*Records supplied*
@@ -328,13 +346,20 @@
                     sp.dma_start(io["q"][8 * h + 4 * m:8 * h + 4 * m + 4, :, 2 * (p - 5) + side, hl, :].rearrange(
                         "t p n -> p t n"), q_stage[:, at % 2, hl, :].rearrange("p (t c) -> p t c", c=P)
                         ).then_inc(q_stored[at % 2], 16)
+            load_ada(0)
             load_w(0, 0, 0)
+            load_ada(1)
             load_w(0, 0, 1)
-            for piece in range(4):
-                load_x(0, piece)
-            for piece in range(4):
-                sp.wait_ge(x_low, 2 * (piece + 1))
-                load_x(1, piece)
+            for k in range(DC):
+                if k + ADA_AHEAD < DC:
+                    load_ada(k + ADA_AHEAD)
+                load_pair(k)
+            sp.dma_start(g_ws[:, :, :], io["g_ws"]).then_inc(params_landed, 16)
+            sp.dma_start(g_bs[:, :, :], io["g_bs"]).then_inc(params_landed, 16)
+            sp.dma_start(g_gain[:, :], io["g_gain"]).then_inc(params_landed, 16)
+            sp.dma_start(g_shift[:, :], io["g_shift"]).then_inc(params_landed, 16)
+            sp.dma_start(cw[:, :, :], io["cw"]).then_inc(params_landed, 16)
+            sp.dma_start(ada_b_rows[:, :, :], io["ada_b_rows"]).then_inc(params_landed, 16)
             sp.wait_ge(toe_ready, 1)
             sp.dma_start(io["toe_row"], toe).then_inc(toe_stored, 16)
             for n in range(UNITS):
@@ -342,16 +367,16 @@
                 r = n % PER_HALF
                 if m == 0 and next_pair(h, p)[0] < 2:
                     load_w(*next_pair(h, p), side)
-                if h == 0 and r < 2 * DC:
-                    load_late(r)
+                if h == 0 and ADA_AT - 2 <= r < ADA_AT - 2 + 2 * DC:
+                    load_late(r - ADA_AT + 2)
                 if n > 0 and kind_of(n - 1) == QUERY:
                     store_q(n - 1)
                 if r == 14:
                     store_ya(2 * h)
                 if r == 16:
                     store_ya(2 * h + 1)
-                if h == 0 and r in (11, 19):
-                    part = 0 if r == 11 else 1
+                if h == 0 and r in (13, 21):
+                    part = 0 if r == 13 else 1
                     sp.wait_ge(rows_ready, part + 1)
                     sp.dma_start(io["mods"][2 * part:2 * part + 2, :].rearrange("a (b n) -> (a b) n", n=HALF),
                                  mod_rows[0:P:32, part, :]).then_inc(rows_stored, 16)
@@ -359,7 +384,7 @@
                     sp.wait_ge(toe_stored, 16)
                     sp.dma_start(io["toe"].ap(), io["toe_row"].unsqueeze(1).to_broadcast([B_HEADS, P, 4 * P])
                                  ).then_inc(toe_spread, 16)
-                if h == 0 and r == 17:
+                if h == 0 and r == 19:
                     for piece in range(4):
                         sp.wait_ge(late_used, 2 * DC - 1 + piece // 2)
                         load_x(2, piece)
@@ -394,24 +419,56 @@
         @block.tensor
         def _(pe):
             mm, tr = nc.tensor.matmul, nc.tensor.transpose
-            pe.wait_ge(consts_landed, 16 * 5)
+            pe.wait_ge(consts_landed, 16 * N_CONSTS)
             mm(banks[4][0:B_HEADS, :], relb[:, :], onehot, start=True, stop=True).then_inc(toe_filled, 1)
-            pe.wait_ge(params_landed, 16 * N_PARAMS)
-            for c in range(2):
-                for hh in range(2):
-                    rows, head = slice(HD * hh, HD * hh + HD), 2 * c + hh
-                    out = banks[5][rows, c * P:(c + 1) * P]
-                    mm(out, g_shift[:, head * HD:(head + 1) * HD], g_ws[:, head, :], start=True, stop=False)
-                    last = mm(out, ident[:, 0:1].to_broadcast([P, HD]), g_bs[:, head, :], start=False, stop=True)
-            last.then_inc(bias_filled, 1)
...
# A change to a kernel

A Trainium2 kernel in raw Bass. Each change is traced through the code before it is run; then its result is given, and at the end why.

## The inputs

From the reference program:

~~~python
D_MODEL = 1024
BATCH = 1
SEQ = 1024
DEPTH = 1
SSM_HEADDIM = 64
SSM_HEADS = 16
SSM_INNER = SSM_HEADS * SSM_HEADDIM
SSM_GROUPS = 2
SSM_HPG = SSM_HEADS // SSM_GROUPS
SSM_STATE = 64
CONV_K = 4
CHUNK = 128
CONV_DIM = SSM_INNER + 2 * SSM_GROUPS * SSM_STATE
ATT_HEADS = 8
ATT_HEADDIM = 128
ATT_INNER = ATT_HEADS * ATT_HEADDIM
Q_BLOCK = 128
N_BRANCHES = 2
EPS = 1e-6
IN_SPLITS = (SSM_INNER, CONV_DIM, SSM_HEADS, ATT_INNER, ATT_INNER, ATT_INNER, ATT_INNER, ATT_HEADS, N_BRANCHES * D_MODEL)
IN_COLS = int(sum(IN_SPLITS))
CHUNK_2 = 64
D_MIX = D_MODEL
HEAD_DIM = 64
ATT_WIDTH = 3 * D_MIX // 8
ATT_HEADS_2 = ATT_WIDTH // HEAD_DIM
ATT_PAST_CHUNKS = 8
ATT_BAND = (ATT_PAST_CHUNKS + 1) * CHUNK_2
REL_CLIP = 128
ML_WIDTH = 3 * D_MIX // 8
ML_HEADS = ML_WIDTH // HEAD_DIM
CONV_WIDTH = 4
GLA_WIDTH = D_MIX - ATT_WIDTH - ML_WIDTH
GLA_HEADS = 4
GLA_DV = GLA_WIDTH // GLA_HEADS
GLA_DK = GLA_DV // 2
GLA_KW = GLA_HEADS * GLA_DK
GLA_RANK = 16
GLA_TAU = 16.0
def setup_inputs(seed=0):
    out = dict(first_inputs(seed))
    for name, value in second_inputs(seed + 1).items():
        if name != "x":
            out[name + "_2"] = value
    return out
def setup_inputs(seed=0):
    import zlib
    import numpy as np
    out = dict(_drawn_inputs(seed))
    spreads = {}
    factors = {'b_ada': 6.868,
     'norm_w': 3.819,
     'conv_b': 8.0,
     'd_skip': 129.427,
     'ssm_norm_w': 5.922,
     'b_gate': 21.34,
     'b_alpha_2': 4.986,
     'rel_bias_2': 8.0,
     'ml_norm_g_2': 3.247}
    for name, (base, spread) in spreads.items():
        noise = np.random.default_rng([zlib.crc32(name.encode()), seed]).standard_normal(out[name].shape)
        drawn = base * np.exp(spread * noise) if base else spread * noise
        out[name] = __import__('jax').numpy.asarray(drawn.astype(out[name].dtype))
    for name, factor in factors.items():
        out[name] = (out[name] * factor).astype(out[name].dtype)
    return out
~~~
==
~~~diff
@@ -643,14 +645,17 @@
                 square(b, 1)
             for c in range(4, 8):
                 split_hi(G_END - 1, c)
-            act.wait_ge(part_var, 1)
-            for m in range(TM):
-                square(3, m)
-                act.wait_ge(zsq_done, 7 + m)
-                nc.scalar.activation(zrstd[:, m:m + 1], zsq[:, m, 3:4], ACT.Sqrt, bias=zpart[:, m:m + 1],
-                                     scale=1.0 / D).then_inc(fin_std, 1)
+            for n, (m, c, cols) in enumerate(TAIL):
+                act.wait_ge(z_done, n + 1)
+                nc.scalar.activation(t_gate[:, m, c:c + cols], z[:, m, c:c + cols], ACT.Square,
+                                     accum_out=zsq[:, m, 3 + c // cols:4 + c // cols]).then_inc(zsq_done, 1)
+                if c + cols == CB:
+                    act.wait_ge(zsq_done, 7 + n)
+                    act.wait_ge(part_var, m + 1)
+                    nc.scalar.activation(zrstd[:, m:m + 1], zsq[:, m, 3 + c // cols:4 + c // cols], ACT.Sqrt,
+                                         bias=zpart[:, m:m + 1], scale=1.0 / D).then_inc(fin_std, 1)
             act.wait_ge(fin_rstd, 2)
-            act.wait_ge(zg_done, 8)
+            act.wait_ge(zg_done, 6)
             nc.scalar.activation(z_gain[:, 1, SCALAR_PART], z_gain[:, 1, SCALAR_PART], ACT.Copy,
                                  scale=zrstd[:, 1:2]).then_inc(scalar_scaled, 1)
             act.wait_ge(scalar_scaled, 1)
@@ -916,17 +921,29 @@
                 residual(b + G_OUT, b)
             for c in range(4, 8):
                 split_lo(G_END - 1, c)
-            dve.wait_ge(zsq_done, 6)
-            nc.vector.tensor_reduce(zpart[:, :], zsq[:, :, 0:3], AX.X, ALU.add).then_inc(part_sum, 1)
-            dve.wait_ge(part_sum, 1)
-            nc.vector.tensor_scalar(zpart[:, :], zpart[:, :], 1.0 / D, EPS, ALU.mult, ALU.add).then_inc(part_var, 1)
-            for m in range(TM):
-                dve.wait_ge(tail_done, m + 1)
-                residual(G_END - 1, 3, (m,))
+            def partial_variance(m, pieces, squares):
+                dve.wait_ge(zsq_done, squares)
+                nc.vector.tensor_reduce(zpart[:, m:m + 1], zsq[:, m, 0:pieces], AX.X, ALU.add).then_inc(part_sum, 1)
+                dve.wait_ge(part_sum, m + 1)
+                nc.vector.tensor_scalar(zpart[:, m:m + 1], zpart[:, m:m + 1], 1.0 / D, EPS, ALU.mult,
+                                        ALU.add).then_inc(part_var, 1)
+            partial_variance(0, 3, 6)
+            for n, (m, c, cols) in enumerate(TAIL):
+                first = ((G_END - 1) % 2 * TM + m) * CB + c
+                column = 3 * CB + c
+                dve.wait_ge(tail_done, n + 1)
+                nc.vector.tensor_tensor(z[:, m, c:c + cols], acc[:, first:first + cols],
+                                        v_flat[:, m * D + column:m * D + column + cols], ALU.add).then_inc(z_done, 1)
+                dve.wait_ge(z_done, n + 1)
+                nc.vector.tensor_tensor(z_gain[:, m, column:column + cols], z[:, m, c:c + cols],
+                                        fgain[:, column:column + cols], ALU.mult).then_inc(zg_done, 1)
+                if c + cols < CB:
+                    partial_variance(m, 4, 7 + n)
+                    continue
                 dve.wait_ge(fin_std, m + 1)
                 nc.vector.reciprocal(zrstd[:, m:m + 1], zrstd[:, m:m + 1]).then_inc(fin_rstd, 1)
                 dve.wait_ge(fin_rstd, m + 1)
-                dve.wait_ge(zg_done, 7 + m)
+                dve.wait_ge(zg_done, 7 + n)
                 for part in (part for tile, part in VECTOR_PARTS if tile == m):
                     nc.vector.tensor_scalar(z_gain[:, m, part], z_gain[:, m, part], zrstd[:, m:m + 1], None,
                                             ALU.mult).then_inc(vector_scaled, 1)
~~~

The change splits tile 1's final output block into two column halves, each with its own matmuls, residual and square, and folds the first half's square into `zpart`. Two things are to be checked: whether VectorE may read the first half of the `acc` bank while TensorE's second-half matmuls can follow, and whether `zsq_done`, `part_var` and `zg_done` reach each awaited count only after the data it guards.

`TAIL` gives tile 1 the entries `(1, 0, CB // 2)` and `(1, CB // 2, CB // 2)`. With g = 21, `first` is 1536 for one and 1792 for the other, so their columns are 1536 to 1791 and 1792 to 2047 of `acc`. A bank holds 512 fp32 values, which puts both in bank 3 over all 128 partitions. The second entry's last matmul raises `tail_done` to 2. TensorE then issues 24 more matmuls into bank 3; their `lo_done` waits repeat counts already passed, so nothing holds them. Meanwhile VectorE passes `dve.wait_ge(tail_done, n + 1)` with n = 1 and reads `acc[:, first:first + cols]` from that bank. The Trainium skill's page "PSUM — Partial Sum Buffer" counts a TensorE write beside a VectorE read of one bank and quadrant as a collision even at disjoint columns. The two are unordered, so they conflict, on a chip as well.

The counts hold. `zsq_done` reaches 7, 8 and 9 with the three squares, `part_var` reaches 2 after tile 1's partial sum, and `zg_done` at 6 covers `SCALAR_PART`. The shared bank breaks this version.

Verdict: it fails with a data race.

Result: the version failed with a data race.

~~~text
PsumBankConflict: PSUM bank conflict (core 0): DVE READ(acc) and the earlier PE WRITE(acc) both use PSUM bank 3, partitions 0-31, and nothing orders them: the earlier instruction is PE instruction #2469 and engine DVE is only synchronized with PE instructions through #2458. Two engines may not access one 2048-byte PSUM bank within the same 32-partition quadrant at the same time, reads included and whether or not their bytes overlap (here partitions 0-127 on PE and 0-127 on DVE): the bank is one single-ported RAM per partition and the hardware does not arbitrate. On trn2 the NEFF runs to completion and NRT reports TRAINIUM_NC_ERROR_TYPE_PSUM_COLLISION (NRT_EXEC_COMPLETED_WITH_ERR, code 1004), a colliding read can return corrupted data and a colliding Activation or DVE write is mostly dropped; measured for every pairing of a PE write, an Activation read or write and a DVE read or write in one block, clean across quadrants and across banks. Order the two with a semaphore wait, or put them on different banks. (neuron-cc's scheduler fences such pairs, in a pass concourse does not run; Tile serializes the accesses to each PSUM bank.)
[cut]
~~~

*What the exercise asks*
State how many lines of the records above contain "after", with no words besides the number.

*Finished task*
2